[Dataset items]
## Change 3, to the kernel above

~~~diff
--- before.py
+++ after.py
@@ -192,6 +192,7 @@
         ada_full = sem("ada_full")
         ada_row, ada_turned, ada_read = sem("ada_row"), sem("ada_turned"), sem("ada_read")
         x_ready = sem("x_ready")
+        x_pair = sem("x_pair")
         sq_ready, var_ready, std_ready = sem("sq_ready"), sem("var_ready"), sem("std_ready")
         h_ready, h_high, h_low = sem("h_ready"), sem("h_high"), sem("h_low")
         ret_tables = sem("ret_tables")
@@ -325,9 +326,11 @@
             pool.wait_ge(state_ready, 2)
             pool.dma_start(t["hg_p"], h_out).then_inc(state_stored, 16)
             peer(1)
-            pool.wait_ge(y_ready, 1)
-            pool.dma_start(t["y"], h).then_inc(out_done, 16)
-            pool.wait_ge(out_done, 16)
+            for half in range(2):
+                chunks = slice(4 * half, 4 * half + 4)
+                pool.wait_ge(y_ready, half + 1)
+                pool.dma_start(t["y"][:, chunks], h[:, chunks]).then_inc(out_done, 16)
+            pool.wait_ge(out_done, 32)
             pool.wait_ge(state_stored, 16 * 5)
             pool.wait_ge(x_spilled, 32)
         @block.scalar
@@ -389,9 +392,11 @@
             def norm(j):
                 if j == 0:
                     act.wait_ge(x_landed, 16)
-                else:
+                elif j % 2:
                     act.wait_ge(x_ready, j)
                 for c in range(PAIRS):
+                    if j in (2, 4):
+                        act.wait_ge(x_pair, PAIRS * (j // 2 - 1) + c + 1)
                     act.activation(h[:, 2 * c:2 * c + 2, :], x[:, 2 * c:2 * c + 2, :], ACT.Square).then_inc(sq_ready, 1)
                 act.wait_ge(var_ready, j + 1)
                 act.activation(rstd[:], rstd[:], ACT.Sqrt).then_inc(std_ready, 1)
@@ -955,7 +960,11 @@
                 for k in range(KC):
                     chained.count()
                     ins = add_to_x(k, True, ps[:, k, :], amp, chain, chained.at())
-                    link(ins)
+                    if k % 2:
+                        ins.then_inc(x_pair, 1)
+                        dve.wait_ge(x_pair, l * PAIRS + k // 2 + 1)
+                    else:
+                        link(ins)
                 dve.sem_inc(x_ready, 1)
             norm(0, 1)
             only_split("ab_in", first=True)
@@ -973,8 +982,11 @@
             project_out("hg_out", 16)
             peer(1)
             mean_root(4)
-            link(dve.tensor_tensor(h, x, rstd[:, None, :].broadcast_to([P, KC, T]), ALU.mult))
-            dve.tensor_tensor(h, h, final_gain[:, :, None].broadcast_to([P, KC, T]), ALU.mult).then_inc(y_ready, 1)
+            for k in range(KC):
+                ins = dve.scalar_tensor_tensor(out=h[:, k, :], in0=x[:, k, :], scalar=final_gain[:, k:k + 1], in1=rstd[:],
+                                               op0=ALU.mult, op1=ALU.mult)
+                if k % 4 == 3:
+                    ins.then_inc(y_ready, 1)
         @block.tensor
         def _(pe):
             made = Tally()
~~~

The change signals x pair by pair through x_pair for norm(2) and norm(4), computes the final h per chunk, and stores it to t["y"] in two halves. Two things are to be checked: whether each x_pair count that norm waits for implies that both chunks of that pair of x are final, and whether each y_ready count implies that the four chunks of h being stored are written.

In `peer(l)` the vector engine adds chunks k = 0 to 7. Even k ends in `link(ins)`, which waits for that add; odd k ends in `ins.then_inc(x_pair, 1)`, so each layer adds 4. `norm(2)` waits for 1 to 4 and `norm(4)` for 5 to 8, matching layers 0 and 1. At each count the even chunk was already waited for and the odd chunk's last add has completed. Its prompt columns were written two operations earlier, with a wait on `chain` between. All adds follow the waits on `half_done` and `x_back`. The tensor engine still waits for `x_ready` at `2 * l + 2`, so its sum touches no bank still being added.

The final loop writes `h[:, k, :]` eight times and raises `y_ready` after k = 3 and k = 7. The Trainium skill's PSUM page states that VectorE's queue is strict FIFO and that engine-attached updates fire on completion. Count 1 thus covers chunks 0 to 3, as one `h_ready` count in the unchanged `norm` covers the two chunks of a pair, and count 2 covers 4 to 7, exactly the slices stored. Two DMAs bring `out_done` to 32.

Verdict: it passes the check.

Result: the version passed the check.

● **Task to complete**: Quote every line from the beginning of the entries up to and including the line that contains "act.wait_ge(x_landed, 16)".

● **Task answer**:
## Change 3, to the kernel above

~~~diff
--- before.py
+++ after.py
@@ -192,6 +192,7 @@
         ada_full = sem("ada_full")
         ada_row, ada_turned, ada_read = sem("ada_row"), sem("ada_turned"), sem("ada_read")
         x_ready = sem("x_ready")
+        x_pair = sem("x_pair")
         sq_ready, var_ready, std_ready = sem("sq_ready"), sem("var_ready"), sem("std_ready")
         h_ready, h_high, h_low = sem("h_ready"), sem("h_high"), sem("h_low")
         ret_tables = sem("ret_tables")
@@ -325,9 +326,11 @@
             pool.wait_ge(state_ready, 2)
             pool.dma_start(t["hg_p"], h_out).then_inc(state_stored, 16)
             peer(1)
-            pool.wait_ge(y_ready, 1)
-            pool.dma_start(t["y"], h).then_inc(out_done, 16)
-            pool.wait_ge(out_done, 16)
+            for half in range(2):
+                chunks = slice(4 * half, 4 * half + 4)
+                pool.wait_ge(y_ready, half + 1)
+                pool.dma_start(t["y"][:, chunks], h[:, chunks]).then_inc(out_done, 16)
+            pool.wait_ge(out_done, 32)
             pool.wait_ge(state_stored, 16 * 5)
             pool.wait_ge(x_spilled, 32)
         @block.scalar
@@ -389,9 +392,11 @@
             def norm(j):
                 if j == 0:
                     act.wait_ge(x_landed, 16)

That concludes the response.